Problem. Quote exactly, and only, the lines of the material below from the line with "RMS_EPS = 1e-5" through the line with "gmlp_b: float32 [1, 4, 128]".

■ ■ ■

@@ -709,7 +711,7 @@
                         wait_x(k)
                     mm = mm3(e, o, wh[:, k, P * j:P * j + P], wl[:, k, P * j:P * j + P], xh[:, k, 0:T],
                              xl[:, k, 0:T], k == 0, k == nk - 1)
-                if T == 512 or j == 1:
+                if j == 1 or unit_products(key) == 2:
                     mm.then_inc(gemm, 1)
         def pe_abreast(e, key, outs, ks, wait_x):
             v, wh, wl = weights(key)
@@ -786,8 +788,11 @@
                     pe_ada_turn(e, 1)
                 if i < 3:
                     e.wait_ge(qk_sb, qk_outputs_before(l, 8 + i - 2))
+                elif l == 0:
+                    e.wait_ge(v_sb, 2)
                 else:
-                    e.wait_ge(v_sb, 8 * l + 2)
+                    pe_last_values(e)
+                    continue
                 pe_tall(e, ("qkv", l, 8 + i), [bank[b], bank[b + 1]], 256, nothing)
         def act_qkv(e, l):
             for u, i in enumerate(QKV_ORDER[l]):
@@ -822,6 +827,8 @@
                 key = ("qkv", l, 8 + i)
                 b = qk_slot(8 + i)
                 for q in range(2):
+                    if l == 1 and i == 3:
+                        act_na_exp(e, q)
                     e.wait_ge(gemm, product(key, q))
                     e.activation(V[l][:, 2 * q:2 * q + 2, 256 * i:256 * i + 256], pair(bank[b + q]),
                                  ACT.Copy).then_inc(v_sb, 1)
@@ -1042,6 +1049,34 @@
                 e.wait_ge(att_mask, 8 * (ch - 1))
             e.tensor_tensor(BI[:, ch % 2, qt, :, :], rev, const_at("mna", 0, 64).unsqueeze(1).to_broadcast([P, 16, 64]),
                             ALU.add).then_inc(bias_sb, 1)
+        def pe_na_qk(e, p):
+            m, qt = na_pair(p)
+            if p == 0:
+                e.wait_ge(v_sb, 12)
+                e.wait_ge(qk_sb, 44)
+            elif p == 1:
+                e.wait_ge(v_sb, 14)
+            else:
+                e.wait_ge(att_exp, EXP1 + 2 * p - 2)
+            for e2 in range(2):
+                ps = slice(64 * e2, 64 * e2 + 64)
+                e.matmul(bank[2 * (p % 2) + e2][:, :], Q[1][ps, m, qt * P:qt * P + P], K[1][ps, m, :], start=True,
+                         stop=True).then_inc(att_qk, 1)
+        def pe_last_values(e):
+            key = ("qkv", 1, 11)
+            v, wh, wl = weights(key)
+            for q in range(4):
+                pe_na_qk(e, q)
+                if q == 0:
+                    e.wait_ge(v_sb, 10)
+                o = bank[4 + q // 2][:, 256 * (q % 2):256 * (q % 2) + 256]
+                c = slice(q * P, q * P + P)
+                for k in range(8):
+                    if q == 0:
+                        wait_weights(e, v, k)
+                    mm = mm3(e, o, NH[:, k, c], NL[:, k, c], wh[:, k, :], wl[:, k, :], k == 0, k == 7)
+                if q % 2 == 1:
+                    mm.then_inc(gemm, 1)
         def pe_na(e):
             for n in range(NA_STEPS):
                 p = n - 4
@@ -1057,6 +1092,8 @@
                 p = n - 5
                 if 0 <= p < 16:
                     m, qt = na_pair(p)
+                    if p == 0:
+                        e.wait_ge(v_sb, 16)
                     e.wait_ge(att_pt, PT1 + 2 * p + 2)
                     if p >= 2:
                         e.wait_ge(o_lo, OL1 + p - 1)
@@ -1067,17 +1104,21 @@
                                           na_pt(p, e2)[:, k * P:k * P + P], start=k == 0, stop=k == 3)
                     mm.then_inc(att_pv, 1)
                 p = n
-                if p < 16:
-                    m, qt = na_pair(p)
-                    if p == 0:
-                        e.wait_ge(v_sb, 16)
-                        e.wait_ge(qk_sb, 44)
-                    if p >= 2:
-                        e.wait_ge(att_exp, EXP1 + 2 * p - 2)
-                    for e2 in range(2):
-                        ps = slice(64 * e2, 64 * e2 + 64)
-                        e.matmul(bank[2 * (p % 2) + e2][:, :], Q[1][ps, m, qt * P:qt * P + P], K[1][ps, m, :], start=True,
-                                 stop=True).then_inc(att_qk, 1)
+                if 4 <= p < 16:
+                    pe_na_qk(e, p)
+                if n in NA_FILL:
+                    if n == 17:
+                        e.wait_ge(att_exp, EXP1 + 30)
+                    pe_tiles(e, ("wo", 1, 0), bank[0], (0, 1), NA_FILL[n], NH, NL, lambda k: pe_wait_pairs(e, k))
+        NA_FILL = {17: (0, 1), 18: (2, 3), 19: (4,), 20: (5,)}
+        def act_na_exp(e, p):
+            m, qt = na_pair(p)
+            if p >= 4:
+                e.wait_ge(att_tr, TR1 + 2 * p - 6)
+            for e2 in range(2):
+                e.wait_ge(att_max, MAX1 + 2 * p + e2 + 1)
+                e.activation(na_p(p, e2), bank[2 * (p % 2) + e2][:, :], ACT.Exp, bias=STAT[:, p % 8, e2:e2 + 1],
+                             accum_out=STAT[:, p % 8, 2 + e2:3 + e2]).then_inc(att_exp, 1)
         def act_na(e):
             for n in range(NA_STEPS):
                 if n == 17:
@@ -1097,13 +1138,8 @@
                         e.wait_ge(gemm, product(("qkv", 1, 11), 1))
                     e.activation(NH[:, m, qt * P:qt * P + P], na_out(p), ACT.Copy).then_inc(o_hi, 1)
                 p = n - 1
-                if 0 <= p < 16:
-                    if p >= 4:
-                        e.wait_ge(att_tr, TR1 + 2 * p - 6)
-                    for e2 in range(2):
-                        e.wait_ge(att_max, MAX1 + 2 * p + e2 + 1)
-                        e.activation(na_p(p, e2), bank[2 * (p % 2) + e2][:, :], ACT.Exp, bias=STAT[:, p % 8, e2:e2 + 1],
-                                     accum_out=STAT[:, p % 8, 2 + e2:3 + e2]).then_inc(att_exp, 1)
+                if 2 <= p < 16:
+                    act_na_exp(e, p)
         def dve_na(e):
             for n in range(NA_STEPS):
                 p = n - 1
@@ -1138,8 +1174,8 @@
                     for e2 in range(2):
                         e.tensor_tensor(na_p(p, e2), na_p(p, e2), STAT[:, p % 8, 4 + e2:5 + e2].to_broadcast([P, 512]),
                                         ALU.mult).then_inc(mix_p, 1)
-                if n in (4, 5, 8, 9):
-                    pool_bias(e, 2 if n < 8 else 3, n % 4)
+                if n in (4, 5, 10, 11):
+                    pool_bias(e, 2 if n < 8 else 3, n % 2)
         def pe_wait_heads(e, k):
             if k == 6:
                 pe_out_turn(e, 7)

■ ■ ■

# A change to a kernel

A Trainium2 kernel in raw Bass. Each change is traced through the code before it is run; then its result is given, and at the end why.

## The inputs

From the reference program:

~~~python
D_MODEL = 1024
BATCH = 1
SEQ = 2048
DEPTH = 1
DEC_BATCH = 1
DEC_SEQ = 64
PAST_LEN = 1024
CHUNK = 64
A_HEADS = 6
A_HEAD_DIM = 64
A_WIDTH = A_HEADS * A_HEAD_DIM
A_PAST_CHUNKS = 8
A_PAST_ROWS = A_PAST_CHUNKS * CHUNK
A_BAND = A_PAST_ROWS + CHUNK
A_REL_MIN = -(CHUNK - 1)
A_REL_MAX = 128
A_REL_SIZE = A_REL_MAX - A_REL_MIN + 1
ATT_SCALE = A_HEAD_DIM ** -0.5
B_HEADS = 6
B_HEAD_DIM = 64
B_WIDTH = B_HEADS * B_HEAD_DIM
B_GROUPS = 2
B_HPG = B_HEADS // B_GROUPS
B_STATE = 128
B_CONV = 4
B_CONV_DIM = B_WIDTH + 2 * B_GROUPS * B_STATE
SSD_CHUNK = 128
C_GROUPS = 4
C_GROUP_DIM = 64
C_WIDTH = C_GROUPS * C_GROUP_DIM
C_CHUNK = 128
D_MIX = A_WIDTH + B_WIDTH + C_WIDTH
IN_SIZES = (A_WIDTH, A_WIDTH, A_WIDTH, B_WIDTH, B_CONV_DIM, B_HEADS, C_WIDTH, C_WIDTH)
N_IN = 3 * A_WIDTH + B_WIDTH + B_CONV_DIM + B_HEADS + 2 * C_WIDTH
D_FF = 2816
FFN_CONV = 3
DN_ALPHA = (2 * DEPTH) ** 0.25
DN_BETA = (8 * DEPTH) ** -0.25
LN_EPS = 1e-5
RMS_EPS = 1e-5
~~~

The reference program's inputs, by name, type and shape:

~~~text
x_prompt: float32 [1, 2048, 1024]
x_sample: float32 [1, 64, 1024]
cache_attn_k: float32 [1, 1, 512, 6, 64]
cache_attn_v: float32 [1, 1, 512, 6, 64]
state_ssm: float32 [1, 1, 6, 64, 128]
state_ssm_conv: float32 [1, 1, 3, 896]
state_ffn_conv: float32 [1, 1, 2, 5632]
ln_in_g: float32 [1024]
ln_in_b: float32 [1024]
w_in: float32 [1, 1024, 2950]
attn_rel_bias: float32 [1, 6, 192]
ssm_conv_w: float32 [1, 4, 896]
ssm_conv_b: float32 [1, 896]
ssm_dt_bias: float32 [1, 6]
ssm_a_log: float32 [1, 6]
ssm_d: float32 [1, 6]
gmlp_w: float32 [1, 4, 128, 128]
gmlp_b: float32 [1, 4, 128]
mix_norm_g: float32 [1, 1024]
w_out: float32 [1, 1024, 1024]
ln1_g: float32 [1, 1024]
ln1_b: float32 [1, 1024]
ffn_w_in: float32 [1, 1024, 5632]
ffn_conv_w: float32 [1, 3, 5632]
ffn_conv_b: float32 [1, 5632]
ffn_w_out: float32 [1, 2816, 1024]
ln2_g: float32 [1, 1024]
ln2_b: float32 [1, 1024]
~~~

■ ■ ■

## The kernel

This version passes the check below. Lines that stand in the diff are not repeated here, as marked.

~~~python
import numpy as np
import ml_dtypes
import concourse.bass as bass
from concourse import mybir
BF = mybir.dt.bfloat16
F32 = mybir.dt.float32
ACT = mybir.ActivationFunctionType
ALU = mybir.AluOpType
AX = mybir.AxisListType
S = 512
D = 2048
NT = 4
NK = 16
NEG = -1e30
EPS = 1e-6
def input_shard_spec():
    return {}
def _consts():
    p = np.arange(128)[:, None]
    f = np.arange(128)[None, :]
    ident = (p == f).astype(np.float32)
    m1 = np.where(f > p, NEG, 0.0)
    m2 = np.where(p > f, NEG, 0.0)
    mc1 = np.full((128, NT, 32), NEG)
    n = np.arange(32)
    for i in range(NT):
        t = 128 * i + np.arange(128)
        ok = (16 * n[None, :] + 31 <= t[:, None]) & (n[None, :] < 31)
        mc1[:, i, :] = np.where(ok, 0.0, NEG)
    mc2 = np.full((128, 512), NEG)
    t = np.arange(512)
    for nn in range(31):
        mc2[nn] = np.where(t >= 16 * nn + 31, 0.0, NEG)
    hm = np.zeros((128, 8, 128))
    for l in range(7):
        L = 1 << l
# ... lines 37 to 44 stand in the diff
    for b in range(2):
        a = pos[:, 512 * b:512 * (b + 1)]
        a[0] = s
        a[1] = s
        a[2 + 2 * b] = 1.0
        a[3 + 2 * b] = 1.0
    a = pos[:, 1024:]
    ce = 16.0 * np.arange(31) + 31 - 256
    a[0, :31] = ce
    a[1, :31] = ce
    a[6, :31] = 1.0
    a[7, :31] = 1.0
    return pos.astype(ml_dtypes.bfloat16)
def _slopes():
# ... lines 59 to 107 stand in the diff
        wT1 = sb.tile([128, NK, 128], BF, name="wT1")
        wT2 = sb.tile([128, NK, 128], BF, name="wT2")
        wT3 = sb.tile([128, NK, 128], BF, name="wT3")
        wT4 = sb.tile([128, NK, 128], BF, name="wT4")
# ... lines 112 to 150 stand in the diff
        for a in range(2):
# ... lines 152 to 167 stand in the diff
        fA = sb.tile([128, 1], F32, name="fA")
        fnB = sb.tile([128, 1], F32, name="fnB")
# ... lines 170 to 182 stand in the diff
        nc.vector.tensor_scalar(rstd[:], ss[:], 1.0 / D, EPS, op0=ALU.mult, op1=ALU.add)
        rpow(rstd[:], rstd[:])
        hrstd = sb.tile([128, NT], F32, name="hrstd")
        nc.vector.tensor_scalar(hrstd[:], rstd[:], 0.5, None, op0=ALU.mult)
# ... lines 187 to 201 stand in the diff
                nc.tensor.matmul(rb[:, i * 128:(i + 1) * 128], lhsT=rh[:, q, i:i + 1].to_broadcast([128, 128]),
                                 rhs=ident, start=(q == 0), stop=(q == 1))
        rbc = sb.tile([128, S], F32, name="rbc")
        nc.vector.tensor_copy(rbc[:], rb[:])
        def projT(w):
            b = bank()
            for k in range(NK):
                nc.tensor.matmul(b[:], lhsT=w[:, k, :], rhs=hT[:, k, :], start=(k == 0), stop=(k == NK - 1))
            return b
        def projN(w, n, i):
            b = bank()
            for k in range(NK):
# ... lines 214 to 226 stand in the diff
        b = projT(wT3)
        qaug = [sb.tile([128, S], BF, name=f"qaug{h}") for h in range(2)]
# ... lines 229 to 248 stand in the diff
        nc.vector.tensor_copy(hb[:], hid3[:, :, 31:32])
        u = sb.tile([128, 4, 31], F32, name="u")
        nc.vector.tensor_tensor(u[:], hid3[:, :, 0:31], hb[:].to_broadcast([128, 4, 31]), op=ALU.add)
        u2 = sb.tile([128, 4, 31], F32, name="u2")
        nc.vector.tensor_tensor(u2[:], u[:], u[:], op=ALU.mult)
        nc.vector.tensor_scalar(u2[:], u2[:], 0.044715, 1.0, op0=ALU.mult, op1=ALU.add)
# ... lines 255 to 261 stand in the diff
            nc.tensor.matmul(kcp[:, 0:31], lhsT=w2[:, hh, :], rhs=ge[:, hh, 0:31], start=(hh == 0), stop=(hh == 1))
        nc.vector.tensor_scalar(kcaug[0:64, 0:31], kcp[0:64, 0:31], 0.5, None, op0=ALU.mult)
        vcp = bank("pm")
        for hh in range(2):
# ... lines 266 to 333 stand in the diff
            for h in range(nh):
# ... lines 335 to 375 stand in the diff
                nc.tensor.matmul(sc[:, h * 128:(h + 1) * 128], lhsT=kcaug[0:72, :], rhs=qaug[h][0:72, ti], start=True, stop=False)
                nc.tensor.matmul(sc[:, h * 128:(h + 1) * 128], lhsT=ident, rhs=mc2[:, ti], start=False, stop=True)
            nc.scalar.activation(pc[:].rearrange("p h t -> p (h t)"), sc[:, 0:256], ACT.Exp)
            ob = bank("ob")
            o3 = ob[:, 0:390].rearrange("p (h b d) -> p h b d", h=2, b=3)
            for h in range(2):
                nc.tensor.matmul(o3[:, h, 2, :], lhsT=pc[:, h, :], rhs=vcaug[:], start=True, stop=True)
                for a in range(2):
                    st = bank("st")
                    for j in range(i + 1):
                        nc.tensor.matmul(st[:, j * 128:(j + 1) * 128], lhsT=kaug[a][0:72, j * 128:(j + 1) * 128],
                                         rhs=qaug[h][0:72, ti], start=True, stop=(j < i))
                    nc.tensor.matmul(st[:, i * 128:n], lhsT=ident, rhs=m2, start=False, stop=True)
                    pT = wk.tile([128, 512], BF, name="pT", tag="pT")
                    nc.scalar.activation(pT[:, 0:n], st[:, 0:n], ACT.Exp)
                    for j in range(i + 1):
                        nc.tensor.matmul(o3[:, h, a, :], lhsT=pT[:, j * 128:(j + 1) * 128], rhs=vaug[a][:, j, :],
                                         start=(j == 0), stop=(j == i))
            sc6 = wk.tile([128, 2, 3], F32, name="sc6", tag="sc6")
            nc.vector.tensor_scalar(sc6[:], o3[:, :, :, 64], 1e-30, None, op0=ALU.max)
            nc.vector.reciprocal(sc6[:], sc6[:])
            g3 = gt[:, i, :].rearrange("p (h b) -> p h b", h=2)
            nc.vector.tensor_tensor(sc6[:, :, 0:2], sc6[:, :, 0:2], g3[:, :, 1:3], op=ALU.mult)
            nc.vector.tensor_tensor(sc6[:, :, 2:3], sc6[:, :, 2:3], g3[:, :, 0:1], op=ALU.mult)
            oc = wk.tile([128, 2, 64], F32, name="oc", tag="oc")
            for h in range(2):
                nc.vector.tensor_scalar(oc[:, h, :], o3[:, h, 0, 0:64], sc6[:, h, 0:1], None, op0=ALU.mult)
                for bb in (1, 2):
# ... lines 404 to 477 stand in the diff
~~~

■ ■ ■

Result below.
RMS_EPS = 1e-5
~~~

The reference program's inputs, by name, type and shape:

~~~text
x_prompt: float32 [1, 2048, 1024]
x_sample: float32 [1, 64, 1024]
cache_attn_k: float32 [1, 1, 512, 6, 64]
cache_attn_v: float32 [1, 1, 512, 6, 64]
state_ssm: float32 [1, 1, 6, 64, 128]
state_ssm_conv: float32 [1, 1, 3, 896]
state_ffn_conv: float32 [1, 1, 2, 5632]
ln_in_g: float32 [1024]
ln_in_b: float32 [1024]
w_in: float32 [1, 1024, 2950]
attn_rel_bias: float32 [1, 6, 192]
ssm_conv_w: float32 [1, 4, 896]
ssm_conv_b: float32 [1, 896]
ssm_dt_bias: float32 [1, 6]
ssm_a_log: float32 [1, 6]
ssm_d: float32 [1, 6]
gmlp_w: float32 [1, 4, 128, 128]
gmlp_b: float32 [1, 4, 128]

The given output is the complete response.